Check the records below for the word "numpy" and state how many lines contain it, replying with the number only.

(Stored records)
====================

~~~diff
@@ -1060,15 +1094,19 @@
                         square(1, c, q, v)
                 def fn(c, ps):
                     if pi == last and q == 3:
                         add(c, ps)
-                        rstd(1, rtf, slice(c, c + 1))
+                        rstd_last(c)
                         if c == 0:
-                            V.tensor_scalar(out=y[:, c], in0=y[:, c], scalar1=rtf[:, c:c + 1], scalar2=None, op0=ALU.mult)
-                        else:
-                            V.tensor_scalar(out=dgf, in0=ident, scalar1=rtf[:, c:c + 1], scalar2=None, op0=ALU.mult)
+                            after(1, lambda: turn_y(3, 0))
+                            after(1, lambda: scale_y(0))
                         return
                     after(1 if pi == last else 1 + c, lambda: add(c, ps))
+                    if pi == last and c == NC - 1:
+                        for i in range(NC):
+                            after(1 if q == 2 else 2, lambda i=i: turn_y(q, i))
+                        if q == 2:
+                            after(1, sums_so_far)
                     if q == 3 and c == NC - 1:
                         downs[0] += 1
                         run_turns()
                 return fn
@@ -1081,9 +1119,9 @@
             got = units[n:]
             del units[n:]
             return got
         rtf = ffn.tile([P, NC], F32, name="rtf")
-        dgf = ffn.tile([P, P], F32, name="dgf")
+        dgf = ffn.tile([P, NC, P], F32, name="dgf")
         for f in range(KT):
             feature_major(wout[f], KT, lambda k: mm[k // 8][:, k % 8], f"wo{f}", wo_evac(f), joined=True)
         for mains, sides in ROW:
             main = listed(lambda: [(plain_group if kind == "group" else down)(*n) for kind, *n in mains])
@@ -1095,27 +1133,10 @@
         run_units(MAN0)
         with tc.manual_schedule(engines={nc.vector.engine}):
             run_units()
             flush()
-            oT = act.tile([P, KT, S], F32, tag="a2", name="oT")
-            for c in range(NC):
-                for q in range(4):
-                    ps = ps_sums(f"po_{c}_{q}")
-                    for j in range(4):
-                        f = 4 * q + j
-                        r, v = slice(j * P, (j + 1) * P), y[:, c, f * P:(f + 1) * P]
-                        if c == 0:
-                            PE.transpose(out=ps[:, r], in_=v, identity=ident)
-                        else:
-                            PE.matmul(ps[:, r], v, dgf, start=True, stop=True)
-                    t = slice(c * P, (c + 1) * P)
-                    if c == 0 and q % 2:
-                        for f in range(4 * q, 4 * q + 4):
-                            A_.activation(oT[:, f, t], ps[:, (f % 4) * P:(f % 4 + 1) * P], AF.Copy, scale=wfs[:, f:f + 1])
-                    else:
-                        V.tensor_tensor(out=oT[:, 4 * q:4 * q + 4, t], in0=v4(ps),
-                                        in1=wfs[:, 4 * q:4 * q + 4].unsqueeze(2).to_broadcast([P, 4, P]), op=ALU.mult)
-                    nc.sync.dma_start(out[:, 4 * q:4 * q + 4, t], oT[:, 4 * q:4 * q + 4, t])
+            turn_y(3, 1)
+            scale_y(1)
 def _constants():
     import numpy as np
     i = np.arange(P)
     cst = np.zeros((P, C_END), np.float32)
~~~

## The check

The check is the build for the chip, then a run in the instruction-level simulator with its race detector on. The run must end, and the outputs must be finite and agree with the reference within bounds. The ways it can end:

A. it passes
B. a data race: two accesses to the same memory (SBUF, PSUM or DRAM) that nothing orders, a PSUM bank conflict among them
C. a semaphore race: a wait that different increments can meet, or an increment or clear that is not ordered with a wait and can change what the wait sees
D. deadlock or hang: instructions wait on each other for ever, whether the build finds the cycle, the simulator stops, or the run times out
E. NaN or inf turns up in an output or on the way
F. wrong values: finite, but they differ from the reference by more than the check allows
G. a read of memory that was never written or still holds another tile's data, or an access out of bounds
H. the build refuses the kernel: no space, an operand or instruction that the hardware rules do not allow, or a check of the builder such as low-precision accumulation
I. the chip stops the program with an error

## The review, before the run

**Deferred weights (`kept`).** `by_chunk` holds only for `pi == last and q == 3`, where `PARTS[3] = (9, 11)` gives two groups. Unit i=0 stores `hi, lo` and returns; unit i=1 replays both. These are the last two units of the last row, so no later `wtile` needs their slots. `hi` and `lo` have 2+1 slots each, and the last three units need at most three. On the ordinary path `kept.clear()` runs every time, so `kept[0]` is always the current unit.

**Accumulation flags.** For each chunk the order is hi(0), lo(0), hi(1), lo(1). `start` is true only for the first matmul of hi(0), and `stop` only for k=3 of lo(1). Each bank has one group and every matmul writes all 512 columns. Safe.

====================

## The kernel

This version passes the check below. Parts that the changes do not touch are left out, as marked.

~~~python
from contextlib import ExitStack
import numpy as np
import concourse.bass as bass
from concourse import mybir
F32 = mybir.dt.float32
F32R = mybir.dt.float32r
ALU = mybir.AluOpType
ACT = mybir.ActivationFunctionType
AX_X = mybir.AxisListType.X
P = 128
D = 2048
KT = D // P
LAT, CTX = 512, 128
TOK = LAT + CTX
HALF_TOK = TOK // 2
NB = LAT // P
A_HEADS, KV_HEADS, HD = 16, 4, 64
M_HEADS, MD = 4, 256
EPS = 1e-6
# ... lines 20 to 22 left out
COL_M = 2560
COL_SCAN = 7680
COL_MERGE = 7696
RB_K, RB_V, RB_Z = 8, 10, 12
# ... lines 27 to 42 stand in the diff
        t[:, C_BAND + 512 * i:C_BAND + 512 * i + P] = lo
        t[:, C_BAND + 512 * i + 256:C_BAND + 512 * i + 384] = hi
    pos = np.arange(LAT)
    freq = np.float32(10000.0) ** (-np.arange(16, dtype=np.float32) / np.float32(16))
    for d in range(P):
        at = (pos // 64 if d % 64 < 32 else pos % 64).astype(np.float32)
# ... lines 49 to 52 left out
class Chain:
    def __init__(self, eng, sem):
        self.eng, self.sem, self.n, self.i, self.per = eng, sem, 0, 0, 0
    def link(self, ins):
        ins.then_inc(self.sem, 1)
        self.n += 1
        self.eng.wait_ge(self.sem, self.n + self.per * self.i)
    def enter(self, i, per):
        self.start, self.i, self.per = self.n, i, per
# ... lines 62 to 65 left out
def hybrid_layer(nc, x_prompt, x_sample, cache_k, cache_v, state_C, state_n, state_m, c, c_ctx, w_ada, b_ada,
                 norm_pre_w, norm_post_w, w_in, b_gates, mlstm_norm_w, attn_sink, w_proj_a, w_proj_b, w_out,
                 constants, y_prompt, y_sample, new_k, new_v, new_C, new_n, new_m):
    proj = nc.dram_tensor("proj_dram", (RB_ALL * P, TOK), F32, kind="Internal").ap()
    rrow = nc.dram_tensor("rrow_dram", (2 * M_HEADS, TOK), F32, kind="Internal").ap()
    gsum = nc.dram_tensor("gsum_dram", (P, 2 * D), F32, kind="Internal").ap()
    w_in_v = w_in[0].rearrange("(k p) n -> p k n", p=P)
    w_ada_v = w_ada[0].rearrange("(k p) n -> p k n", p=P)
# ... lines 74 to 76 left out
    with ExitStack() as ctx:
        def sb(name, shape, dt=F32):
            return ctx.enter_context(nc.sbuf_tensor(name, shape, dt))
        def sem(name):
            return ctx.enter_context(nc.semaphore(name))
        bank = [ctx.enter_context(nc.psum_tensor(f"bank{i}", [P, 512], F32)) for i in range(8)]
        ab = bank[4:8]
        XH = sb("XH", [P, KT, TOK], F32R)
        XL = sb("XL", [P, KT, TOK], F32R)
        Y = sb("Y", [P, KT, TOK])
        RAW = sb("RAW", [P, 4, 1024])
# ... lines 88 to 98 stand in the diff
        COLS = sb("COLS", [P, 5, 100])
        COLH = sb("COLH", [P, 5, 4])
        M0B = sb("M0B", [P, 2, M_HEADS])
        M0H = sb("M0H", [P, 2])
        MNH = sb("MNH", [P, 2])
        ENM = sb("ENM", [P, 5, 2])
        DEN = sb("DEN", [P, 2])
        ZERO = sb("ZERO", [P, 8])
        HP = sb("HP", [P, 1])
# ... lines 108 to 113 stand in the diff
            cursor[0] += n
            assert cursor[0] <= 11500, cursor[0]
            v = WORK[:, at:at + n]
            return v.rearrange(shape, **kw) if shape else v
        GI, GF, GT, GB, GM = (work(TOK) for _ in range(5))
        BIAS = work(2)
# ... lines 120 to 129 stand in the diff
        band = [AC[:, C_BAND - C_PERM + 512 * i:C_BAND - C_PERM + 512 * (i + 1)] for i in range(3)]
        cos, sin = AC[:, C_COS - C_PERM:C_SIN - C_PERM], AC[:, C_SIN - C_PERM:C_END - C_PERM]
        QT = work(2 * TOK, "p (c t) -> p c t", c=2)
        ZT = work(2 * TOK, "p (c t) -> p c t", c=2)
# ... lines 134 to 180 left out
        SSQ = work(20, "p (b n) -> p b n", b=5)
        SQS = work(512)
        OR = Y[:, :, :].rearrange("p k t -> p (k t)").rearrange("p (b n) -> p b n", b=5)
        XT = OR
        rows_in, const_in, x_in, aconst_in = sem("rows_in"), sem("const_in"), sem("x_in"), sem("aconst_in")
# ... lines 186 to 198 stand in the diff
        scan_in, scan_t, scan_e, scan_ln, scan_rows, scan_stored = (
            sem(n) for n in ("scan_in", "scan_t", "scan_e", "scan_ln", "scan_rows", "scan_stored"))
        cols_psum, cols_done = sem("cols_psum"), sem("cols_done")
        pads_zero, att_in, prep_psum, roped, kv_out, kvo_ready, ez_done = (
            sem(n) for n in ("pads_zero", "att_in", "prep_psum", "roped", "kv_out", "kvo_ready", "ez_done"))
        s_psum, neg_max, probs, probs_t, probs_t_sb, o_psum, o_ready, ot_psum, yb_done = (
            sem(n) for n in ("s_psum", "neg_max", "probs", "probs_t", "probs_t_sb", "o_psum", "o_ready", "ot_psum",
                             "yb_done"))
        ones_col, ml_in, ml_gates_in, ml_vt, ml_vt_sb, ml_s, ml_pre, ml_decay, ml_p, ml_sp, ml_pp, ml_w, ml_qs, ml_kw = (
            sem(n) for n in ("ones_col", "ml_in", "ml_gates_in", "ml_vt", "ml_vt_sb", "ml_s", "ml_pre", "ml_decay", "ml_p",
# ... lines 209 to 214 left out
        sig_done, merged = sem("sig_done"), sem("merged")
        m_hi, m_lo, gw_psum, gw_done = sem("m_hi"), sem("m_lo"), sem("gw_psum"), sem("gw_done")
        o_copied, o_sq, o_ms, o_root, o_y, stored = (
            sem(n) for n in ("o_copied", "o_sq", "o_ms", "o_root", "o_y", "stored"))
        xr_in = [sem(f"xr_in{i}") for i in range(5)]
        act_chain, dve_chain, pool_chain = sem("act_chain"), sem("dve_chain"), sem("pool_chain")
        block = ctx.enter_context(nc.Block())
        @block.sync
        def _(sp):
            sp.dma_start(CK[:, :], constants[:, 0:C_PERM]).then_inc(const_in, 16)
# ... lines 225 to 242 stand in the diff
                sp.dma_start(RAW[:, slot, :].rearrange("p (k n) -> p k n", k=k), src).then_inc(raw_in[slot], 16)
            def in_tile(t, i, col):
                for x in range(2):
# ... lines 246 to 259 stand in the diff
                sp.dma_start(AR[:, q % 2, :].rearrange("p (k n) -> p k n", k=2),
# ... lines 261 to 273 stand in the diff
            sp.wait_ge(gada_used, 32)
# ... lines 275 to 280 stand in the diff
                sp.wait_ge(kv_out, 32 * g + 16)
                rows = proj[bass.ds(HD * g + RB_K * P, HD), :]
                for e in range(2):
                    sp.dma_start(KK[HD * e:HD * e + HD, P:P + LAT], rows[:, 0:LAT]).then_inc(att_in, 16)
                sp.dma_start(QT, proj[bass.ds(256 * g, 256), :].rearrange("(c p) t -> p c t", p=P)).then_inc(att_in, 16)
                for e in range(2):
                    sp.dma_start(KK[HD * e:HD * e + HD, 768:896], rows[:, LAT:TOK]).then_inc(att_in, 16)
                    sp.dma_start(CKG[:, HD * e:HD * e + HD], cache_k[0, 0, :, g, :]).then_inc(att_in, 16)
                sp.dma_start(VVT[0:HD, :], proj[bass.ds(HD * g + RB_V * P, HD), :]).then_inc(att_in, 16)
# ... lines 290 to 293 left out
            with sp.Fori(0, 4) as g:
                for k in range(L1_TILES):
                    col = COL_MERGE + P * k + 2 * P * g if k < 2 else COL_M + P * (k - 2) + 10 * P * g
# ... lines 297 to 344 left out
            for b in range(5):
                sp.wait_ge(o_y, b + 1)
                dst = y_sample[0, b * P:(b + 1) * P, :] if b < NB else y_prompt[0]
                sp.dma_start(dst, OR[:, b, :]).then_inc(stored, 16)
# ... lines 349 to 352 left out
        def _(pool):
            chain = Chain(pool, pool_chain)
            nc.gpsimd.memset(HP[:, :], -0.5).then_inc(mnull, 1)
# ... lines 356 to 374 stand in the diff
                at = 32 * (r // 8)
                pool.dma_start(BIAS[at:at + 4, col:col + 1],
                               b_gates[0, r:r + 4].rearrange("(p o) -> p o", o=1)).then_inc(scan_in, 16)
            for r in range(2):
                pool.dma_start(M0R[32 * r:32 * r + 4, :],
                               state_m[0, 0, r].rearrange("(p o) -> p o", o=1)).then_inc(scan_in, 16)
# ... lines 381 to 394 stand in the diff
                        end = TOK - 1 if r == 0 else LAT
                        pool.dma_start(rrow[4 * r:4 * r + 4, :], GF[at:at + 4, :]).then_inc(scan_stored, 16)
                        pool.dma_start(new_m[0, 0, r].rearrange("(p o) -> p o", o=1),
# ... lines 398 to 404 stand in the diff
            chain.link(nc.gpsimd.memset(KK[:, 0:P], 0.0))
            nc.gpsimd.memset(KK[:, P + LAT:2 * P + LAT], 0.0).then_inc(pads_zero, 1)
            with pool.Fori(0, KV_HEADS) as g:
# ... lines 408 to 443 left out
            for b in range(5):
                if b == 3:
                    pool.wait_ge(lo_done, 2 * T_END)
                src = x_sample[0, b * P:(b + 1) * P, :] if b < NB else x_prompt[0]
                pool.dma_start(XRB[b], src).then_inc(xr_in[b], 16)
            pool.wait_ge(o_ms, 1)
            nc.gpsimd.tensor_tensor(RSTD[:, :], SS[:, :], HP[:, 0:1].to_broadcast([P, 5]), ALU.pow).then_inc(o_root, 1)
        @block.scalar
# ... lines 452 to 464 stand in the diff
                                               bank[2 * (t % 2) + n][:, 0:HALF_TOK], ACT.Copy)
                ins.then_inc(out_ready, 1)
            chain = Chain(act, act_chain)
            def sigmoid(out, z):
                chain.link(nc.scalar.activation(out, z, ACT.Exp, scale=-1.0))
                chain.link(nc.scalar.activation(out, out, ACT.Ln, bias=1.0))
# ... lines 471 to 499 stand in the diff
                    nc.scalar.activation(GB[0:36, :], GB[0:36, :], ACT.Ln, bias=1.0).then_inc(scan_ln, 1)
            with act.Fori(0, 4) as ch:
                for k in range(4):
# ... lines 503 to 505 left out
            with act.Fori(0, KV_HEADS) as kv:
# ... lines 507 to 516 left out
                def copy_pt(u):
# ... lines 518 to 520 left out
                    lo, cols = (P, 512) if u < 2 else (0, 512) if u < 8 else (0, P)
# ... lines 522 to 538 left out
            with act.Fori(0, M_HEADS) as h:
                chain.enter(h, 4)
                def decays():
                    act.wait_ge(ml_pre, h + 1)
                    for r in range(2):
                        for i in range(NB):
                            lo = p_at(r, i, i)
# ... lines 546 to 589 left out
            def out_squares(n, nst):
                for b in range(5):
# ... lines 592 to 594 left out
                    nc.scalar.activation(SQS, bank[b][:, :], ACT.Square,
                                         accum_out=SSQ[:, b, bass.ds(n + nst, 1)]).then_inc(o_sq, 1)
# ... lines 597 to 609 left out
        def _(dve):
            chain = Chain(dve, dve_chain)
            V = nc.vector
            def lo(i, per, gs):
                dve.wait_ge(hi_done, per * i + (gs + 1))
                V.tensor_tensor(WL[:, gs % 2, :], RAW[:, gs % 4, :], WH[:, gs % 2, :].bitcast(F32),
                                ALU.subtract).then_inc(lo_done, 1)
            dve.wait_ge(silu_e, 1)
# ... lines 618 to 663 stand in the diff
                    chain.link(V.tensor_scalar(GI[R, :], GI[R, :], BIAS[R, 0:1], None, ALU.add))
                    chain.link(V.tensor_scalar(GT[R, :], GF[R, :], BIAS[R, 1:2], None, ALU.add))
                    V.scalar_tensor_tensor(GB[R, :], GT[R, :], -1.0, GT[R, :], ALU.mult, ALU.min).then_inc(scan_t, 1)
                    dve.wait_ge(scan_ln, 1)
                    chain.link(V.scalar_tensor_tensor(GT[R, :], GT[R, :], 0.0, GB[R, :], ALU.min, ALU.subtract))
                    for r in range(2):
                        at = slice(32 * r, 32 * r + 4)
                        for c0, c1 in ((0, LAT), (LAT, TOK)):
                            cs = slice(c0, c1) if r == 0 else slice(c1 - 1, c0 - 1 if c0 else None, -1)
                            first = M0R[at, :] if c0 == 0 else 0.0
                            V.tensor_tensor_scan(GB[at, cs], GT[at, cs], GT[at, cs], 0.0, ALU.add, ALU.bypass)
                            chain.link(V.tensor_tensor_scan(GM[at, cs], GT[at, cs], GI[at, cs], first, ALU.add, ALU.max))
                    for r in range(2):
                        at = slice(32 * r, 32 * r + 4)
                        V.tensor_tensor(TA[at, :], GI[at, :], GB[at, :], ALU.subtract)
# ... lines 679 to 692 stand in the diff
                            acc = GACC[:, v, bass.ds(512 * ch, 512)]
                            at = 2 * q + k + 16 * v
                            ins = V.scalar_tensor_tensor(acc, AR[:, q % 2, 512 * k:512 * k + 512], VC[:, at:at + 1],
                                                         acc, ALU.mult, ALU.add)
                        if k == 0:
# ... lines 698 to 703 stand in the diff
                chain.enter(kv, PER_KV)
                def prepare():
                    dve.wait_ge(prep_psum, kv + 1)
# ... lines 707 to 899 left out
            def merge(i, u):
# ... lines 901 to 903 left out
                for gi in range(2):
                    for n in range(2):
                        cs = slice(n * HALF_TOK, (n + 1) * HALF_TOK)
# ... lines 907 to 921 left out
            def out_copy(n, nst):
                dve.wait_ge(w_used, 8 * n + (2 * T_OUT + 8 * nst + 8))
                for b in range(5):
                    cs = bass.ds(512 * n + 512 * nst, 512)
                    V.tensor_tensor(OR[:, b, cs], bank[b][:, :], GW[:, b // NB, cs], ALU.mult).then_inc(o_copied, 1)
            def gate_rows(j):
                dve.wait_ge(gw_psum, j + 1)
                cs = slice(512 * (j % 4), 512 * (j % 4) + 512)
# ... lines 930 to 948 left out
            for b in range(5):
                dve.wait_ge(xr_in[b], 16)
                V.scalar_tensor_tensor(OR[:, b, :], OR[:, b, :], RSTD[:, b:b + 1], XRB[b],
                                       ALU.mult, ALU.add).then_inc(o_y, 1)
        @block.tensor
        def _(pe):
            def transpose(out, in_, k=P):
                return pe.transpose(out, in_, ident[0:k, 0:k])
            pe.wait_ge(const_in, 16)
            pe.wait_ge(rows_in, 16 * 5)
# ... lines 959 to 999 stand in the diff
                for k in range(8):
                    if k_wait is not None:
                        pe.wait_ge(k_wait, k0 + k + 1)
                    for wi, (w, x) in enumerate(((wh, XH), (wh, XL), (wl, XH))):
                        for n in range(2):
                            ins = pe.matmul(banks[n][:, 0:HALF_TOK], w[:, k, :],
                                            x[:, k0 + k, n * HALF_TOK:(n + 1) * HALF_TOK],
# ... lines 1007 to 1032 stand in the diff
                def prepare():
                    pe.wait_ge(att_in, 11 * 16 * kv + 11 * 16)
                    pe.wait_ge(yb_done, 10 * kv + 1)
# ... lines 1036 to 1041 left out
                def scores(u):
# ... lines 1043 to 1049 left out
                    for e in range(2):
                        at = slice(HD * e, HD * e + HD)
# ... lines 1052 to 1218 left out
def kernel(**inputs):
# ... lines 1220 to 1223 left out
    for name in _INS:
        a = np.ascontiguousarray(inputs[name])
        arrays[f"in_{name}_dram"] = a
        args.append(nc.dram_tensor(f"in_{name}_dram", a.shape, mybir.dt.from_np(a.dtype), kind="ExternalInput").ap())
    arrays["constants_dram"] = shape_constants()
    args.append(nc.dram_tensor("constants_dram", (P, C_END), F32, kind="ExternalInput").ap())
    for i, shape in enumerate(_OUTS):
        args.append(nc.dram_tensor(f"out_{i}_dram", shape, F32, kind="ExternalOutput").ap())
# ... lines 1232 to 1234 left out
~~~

====================

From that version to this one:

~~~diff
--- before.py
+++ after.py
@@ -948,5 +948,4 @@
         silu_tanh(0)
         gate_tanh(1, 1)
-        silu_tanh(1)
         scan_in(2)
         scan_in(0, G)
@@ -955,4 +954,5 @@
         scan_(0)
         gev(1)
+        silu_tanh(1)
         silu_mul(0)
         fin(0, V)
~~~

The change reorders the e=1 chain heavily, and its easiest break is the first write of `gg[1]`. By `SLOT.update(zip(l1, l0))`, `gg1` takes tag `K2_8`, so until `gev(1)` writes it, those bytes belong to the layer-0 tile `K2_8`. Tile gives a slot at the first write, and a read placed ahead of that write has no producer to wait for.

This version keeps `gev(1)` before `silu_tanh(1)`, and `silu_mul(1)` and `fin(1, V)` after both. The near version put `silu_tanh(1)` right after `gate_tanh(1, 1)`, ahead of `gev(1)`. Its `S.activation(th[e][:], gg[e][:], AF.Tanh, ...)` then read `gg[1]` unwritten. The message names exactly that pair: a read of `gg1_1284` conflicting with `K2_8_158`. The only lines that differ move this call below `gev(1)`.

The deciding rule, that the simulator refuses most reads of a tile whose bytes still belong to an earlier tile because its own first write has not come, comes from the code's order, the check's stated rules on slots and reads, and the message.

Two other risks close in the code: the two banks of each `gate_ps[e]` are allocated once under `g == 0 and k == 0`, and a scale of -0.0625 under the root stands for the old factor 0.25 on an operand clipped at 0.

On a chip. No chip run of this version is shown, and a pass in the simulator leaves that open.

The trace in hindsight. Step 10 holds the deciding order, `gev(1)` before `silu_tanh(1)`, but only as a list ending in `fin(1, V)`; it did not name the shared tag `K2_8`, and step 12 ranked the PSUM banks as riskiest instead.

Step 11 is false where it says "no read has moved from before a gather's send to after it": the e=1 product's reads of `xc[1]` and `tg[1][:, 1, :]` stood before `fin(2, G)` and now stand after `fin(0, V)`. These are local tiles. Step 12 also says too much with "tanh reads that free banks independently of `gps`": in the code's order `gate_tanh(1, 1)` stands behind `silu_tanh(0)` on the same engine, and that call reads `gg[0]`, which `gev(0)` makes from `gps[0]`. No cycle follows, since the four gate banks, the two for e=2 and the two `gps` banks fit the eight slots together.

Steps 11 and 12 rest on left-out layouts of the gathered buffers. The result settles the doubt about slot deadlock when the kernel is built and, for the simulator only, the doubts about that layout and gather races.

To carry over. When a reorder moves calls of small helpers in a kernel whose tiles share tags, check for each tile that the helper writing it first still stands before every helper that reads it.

====================

■ Exercise response ■
2